Records drawn from a dataset:
=== Section Start ===

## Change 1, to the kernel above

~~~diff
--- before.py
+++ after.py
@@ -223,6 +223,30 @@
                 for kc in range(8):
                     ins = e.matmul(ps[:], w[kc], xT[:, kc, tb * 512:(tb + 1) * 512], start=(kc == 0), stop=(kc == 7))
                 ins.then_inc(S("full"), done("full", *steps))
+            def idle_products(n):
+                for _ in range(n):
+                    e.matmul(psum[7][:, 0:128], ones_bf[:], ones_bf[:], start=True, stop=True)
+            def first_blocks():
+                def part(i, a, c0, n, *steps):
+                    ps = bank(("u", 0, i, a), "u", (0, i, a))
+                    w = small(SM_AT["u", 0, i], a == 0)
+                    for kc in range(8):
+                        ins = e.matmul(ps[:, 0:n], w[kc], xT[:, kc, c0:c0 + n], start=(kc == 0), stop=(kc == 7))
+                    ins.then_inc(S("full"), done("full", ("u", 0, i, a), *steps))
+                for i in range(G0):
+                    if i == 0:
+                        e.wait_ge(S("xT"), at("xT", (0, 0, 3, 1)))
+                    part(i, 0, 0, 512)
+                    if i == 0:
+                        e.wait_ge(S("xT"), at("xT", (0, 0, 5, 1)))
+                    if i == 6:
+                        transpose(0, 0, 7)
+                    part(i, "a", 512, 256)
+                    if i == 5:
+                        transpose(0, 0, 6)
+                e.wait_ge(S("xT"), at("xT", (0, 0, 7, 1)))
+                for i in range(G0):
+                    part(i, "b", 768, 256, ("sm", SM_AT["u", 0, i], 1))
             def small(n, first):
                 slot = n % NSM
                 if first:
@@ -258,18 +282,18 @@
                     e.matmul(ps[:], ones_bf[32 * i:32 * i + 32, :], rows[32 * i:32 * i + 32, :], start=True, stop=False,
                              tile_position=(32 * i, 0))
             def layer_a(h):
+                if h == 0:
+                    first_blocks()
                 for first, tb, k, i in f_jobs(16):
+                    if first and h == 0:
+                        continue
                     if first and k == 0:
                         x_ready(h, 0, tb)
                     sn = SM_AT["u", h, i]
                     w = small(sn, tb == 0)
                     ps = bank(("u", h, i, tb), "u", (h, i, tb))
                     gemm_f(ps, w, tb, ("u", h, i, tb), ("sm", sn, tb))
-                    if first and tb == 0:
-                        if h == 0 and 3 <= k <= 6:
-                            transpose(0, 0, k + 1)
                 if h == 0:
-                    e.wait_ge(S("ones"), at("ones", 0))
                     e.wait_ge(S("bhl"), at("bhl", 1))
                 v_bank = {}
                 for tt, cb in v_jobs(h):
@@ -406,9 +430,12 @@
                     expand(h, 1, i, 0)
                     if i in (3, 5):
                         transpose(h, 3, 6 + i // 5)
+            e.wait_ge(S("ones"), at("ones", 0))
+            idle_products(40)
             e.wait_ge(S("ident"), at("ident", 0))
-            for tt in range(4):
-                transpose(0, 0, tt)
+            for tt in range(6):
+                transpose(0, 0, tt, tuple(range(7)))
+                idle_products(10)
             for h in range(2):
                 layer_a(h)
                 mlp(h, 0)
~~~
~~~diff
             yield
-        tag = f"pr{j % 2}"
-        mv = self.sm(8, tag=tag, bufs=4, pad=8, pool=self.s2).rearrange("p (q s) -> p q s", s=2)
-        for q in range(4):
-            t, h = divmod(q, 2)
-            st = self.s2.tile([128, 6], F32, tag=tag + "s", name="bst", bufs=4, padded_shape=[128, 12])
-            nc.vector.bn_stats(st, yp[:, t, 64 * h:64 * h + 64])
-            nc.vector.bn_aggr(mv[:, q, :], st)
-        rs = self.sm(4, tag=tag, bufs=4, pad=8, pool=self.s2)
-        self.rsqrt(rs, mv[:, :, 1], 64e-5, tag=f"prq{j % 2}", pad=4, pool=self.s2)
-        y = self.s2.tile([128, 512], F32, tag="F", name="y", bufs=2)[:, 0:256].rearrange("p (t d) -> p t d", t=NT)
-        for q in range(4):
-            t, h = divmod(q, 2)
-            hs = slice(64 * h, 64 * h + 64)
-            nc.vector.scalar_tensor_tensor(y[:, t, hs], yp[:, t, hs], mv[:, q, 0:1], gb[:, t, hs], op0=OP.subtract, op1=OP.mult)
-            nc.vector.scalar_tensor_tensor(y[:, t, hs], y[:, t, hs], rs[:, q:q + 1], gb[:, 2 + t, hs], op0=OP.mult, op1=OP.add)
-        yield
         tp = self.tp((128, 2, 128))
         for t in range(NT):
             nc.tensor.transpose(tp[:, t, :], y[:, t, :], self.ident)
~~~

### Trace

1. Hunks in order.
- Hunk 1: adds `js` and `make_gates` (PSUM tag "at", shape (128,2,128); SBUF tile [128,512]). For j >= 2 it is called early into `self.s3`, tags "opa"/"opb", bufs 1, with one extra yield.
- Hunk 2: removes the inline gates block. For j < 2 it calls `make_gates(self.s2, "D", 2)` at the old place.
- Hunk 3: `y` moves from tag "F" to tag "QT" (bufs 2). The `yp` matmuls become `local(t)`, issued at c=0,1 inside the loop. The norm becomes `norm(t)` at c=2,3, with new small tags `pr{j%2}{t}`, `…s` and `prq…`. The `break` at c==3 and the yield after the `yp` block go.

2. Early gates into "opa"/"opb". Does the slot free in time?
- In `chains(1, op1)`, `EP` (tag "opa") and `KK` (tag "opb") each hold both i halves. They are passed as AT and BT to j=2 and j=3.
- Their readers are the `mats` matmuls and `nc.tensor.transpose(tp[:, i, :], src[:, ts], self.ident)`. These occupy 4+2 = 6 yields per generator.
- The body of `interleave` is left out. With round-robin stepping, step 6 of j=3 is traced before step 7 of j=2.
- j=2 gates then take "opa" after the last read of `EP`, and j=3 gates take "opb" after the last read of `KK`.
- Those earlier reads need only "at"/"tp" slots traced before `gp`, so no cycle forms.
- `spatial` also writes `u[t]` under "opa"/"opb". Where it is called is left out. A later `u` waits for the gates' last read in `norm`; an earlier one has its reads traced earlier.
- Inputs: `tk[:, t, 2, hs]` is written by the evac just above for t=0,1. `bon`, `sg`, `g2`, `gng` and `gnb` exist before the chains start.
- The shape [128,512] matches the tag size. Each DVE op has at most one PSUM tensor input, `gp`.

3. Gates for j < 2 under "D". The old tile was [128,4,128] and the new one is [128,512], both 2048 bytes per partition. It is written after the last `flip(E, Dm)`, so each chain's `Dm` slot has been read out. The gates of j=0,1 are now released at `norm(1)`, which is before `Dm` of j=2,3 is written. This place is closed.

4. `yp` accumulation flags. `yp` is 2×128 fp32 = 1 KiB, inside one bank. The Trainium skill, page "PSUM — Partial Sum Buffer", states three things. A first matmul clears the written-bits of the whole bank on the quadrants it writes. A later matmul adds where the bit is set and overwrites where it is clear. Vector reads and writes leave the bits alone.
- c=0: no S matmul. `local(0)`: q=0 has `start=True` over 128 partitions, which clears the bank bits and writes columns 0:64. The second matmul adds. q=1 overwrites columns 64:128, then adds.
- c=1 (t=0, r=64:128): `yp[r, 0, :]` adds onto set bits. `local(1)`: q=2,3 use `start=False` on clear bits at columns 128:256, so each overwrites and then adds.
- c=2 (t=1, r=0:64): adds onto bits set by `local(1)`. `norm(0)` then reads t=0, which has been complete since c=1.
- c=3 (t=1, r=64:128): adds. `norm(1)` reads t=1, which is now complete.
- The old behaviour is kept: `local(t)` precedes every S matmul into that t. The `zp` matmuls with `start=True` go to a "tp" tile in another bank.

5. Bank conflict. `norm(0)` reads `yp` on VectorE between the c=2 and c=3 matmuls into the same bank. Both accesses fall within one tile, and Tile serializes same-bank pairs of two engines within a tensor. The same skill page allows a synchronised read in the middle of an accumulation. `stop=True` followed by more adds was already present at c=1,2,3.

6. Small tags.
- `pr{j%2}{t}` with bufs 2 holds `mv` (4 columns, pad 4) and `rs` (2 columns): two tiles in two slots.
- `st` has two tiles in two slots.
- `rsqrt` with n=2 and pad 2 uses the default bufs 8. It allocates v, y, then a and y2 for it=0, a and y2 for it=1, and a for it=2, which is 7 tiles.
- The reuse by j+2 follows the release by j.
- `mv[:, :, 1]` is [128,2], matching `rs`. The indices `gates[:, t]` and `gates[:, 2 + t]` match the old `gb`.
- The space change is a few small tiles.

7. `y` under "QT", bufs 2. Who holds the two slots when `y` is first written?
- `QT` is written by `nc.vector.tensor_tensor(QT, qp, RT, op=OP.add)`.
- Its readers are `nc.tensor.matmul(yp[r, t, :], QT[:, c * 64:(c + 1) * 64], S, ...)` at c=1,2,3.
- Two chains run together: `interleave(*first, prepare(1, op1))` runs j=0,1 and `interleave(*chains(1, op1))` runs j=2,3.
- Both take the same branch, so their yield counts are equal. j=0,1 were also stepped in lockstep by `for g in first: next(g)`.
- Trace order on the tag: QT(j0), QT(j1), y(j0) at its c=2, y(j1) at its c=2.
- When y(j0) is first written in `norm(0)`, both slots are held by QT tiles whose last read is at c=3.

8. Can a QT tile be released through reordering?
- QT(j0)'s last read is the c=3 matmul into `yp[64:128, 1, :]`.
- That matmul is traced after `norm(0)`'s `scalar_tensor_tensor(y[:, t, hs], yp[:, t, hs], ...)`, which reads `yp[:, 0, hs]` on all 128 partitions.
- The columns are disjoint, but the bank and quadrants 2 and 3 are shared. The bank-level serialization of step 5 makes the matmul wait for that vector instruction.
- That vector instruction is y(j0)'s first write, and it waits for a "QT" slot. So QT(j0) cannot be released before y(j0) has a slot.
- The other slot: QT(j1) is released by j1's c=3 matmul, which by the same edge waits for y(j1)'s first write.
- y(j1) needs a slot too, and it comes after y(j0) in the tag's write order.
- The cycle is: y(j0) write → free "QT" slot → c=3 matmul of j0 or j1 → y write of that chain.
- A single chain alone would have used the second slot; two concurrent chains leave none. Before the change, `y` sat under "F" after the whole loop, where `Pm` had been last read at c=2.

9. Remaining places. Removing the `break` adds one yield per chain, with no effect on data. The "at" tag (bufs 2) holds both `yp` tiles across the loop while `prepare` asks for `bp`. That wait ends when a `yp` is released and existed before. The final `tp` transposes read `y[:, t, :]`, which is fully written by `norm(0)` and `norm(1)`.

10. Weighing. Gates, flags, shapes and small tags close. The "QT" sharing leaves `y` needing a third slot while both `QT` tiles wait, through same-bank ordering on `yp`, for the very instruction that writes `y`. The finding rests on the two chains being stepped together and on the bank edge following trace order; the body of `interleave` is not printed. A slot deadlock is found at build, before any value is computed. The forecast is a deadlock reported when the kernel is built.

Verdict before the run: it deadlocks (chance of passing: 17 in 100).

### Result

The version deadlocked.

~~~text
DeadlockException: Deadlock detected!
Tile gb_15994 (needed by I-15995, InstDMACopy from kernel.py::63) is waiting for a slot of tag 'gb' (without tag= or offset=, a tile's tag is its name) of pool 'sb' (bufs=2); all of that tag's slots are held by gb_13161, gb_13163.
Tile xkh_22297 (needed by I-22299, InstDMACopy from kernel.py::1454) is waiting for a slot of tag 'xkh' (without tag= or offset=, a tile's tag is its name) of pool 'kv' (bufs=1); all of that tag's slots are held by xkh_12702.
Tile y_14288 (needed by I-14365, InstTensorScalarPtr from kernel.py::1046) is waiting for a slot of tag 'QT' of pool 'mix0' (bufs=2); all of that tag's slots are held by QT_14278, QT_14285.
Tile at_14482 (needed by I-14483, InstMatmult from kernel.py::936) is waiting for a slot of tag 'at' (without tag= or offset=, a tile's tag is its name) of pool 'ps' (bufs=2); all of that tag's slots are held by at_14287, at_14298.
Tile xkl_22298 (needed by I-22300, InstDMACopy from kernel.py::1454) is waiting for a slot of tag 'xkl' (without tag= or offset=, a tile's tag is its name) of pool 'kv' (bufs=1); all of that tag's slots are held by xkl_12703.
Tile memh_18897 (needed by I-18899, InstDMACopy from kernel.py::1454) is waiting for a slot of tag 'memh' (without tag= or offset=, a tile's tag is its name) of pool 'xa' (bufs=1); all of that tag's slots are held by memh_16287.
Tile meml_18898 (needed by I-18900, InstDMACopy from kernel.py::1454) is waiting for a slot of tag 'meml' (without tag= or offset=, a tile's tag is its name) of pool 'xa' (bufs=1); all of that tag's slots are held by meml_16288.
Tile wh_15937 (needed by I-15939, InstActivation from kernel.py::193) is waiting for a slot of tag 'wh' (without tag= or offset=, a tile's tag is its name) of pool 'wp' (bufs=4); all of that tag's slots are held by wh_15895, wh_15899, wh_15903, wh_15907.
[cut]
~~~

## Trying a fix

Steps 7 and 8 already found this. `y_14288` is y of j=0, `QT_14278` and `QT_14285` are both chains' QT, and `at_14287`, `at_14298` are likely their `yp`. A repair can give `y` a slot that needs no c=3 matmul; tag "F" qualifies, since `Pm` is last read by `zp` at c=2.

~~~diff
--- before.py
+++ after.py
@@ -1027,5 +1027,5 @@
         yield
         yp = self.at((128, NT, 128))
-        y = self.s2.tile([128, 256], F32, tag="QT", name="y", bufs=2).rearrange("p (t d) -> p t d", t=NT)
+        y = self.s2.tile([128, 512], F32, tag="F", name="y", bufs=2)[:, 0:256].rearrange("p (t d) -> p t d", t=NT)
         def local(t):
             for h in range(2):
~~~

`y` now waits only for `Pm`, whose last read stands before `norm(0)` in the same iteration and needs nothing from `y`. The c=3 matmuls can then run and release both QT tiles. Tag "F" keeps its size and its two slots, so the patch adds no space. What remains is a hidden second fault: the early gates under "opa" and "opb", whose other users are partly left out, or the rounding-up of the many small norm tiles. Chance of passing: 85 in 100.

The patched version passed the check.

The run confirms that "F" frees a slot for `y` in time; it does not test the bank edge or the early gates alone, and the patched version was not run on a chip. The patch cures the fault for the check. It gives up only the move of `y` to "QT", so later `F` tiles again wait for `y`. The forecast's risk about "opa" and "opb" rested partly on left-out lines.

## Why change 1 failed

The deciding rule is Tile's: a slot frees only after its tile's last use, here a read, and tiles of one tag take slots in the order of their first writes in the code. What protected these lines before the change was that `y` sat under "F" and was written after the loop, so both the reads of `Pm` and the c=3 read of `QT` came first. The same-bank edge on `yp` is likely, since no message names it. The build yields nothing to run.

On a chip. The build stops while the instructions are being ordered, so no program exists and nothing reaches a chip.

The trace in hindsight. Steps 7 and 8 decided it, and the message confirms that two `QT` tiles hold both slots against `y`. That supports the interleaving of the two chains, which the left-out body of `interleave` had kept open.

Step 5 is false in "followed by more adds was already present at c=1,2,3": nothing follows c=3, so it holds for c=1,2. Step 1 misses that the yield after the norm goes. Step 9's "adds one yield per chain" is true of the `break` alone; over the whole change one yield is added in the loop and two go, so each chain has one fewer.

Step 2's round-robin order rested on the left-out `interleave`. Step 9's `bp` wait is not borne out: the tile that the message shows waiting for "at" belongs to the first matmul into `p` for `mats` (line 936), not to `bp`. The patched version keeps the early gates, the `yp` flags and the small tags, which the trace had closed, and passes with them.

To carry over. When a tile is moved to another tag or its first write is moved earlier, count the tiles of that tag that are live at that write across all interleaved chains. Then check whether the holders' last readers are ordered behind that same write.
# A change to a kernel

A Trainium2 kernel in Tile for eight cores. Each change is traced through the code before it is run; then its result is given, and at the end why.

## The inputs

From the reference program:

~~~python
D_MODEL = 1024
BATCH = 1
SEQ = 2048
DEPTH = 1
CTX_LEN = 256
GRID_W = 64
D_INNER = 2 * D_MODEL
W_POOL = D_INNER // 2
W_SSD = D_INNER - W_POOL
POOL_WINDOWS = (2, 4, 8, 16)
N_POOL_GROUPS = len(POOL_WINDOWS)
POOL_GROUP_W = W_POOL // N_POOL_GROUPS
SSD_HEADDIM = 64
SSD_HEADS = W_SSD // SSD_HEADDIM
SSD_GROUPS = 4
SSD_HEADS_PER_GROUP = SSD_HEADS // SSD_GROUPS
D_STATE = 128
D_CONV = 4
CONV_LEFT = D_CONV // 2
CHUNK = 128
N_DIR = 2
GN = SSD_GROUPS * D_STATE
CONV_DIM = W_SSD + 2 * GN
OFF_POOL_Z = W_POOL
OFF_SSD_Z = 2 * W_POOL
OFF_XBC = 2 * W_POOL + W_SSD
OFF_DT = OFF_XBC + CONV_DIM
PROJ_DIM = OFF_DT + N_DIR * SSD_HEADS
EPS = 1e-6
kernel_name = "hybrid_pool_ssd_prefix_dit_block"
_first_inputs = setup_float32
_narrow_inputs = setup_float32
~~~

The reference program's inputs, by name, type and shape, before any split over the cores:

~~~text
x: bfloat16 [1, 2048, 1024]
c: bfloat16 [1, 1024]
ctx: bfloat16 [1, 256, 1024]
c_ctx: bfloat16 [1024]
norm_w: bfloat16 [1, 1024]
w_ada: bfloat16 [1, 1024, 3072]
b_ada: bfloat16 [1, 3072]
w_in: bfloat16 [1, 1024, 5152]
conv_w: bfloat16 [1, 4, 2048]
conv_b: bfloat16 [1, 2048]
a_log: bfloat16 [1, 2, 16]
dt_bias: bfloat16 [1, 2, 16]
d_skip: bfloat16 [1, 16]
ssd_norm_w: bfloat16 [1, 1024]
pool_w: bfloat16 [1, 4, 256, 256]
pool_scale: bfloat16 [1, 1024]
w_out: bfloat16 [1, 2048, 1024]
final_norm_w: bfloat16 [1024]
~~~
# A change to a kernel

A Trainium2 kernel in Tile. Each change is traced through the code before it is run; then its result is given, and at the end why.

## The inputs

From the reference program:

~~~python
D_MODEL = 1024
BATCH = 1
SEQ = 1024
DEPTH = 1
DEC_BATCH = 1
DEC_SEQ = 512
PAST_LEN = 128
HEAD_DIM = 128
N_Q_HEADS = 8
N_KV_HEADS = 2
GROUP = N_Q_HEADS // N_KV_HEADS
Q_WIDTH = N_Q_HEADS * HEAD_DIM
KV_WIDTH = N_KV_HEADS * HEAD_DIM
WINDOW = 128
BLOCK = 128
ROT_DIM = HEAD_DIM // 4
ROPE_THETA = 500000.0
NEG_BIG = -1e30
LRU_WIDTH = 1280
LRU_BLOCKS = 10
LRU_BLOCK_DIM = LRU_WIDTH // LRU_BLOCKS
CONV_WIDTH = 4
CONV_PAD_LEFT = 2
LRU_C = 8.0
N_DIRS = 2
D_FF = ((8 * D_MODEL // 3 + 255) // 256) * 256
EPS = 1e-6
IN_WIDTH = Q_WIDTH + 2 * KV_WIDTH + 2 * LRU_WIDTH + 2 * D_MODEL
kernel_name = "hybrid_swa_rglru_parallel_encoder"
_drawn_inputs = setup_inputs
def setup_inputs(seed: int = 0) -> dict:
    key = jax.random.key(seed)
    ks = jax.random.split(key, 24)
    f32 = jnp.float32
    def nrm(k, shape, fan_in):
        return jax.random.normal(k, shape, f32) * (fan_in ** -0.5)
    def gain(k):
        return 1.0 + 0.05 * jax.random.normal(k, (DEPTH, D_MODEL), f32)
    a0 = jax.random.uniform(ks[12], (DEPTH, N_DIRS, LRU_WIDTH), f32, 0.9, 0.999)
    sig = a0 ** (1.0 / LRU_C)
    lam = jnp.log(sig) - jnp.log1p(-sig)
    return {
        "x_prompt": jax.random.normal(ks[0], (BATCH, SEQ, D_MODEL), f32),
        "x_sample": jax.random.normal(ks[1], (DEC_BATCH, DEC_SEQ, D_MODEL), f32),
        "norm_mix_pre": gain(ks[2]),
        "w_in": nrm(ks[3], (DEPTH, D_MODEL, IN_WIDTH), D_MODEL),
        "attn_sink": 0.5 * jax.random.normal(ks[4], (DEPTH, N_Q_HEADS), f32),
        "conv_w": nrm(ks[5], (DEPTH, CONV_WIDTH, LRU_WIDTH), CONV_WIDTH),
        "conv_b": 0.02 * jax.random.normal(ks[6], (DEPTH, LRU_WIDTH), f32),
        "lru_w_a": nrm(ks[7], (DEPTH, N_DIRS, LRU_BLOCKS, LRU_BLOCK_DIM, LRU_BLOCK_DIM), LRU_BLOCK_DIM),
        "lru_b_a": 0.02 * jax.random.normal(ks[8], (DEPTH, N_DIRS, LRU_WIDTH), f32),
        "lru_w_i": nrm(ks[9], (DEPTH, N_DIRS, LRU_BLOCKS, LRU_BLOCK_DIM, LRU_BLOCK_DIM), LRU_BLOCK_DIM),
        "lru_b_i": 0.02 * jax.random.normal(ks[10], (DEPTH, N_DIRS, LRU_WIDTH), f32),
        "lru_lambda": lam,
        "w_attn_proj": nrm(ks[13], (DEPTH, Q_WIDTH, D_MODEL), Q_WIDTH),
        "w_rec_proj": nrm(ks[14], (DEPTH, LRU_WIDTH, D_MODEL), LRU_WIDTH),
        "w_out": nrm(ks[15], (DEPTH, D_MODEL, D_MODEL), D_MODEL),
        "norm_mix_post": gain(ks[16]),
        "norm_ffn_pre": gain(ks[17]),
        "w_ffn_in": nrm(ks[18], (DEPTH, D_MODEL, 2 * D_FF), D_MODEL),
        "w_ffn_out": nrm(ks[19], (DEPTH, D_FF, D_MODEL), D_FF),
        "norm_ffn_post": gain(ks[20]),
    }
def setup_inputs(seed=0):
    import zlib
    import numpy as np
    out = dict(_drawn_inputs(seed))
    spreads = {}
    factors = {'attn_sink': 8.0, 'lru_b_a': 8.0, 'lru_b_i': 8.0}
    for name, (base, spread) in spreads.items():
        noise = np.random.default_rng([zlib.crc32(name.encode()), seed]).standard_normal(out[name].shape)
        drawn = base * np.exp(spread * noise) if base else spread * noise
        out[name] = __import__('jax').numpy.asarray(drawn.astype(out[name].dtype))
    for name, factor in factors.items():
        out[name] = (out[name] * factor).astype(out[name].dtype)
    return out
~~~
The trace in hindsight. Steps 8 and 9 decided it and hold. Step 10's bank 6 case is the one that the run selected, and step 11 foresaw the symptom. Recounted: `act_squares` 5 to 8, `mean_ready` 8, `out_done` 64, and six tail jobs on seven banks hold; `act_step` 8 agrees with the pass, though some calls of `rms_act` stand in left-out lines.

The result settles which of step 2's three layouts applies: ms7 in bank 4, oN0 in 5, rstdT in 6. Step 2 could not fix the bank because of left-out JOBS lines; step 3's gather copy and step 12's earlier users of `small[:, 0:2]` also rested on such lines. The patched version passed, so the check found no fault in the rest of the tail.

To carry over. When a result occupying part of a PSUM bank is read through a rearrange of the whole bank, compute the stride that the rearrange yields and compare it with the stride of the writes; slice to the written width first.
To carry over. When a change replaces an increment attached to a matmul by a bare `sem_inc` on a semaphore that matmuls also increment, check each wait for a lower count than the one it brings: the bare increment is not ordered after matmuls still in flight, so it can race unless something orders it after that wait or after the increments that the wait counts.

=== Section End ===

# Task description
If a line in the records includes "inside", it counts toward the total; report that total by itself.

# Output of the exercise
2